Stored data:

BEGIN

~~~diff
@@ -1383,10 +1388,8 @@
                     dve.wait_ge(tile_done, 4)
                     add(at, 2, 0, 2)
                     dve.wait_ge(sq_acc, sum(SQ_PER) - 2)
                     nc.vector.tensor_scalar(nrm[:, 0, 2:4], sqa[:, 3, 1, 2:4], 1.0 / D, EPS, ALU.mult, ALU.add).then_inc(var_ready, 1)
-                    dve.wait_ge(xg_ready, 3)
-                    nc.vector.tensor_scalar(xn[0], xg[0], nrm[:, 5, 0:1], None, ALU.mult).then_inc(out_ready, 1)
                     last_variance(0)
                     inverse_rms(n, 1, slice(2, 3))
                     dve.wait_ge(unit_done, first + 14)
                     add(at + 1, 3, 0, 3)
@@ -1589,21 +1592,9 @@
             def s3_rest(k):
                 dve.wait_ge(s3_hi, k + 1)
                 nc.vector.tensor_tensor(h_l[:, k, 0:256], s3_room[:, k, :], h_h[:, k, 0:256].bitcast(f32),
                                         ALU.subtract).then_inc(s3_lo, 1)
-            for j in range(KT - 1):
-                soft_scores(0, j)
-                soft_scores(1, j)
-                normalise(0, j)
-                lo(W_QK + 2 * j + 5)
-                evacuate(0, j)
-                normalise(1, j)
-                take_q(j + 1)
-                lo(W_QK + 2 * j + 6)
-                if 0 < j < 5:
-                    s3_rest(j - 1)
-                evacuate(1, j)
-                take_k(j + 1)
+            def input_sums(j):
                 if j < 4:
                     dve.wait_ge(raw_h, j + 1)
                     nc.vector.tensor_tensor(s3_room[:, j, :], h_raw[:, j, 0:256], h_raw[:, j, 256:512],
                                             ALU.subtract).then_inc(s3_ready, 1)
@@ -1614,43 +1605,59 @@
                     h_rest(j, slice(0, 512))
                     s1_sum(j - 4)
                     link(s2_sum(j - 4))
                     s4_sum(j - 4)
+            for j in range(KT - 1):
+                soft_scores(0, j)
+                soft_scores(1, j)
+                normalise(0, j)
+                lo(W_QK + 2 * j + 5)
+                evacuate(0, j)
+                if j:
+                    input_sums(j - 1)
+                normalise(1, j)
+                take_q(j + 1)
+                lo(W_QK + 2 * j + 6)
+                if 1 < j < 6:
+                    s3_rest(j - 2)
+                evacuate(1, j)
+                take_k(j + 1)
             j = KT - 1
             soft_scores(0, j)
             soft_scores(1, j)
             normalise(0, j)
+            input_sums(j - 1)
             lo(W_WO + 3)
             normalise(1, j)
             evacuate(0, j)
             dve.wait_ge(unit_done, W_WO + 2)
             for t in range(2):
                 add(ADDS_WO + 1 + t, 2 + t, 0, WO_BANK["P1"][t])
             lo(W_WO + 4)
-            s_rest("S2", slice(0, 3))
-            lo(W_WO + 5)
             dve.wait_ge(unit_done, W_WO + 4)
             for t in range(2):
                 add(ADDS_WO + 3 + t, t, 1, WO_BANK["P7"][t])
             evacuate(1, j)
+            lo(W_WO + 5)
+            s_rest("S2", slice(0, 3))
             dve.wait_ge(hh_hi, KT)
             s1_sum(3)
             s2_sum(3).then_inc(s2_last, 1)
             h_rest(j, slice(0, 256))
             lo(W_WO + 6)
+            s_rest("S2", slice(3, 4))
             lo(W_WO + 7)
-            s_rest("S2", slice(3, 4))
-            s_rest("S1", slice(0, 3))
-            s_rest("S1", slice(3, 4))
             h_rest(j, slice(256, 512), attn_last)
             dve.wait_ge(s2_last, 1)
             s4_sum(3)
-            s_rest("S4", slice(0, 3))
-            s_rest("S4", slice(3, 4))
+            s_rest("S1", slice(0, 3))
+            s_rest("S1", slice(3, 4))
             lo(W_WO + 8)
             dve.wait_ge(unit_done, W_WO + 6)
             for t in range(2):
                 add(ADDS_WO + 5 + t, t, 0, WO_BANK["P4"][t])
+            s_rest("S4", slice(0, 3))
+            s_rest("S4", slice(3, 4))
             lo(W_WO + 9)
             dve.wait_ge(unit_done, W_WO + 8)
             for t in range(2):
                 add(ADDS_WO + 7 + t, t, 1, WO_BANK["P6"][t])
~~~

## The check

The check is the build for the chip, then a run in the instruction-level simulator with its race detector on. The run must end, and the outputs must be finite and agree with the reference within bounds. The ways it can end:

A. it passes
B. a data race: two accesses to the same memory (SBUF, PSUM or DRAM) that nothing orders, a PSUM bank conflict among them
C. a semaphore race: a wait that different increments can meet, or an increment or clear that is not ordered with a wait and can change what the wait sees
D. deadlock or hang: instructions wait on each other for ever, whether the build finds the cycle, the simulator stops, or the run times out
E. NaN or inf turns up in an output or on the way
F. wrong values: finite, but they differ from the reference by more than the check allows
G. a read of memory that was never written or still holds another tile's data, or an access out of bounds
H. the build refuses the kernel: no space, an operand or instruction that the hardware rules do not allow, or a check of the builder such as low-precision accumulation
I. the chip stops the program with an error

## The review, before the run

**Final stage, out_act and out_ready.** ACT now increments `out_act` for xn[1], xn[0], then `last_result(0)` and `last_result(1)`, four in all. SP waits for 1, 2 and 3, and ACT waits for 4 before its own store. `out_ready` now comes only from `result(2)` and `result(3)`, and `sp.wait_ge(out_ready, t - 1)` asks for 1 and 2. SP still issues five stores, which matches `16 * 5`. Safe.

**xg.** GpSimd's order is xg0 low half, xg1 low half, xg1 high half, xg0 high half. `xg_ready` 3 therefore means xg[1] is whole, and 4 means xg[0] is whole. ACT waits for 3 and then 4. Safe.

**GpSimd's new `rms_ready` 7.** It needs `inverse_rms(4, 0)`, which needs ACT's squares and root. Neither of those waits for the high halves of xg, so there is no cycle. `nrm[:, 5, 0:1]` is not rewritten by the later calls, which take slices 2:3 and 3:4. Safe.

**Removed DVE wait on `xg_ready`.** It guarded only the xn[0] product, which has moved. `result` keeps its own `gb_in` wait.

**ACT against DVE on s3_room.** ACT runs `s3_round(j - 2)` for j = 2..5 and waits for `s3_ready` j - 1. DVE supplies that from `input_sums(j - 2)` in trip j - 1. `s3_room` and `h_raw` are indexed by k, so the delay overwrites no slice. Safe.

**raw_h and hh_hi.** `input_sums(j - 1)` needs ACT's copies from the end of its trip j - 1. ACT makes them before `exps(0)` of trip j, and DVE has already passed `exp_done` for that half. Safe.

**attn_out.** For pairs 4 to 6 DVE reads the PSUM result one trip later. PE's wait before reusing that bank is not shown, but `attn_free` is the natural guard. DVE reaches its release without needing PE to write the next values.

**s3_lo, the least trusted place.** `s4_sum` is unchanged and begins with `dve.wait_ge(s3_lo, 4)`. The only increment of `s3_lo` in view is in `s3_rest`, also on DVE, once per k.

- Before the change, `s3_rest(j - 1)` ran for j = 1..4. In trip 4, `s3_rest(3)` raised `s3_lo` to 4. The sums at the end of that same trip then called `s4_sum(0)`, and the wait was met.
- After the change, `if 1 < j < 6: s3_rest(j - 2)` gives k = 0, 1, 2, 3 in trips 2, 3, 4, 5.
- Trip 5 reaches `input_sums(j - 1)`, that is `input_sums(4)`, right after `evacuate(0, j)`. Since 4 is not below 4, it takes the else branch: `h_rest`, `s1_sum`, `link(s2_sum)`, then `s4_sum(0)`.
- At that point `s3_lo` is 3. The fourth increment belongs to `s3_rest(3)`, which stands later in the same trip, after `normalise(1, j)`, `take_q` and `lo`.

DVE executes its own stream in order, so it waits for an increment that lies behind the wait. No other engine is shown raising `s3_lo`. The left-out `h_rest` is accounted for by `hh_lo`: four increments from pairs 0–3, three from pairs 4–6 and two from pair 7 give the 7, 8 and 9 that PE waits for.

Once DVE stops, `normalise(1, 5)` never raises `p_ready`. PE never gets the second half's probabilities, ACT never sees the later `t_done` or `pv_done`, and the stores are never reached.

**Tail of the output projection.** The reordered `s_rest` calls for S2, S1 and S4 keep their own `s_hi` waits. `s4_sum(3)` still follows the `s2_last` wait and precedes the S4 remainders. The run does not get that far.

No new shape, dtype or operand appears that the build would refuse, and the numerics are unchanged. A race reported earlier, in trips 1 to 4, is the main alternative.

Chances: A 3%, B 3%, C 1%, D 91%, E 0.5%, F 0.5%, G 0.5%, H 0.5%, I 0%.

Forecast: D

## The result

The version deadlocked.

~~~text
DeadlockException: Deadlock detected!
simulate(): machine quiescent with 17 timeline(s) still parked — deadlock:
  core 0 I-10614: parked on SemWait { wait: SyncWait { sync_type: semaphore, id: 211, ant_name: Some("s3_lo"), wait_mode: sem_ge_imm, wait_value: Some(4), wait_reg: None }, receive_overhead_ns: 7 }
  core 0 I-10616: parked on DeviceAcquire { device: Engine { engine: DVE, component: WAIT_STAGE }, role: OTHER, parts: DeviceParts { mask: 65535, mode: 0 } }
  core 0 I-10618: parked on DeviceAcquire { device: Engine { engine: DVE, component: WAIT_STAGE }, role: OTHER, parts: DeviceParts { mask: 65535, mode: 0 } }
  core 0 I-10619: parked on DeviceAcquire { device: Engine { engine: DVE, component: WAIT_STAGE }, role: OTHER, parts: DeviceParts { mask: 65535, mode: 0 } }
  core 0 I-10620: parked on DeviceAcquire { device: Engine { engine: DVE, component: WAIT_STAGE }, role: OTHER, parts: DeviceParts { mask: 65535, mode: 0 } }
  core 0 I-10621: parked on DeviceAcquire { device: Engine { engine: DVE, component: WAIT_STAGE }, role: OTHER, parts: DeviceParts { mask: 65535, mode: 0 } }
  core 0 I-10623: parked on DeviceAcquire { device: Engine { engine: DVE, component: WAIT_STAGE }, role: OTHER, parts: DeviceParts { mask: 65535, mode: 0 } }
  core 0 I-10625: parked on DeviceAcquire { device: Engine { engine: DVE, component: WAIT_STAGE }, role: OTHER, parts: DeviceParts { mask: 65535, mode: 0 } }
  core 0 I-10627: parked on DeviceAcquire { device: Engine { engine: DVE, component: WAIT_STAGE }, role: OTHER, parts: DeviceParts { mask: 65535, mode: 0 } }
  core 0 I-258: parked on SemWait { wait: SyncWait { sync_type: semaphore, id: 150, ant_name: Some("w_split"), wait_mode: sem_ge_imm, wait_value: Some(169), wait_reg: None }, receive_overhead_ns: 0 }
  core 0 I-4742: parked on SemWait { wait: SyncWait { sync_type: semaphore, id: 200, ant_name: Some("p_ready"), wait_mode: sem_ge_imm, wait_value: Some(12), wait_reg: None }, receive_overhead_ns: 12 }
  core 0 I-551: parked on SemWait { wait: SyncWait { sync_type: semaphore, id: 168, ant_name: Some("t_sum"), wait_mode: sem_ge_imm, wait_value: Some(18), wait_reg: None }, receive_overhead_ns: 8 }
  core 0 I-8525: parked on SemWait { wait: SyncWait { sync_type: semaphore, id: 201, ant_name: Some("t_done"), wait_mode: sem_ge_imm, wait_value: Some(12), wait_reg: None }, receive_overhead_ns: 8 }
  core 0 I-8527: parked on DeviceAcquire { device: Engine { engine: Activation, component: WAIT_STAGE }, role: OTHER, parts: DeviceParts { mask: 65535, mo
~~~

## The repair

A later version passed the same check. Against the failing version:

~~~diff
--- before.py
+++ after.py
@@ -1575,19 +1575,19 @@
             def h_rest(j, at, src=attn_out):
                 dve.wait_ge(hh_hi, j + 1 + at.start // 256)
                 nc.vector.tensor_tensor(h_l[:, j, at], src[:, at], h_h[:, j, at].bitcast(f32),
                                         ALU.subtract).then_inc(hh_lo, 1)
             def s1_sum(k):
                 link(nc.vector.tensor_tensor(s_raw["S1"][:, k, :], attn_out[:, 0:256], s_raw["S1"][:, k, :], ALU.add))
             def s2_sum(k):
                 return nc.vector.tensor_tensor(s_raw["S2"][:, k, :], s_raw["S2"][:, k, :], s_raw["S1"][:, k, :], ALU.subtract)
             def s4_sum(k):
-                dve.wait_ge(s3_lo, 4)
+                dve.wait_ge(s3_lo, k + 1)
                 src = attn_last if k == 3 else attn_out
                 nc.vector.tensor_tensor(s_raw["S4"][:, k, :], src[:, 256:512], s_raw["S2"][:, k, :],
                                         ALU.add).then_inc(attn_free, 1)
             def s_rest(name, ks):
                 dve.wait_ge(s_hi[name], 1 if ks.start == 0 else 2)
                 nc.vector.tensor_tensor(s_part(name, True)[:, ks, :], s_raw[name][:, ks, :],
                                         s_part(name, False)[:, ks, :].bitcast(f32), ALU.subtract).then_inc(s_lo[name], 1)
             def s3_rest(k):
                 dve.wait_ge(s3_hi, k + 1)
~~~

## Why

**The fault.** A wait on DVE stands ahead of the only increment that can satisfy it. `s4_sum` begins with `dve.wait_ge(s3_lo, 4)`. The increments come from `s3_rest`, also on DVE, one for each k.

END

Work required: The answer must be all the lines above that hold the word "else".

Solved problem:
- Trip 5 reaches `input_sums(j - 1)`, that is `input_sums(4)`, right after `evacuate(0, j)`. Since 4 is not below 4, it takes the else branch: `h_rest`, `s1_sum`, `link(s2_sum)`, then `s4_sum(0)`.
                 src = attn_last if k == 3 else attn_out
                 dve.wait_ge(s_hi[name], 1 if ks.start == 0 else 2)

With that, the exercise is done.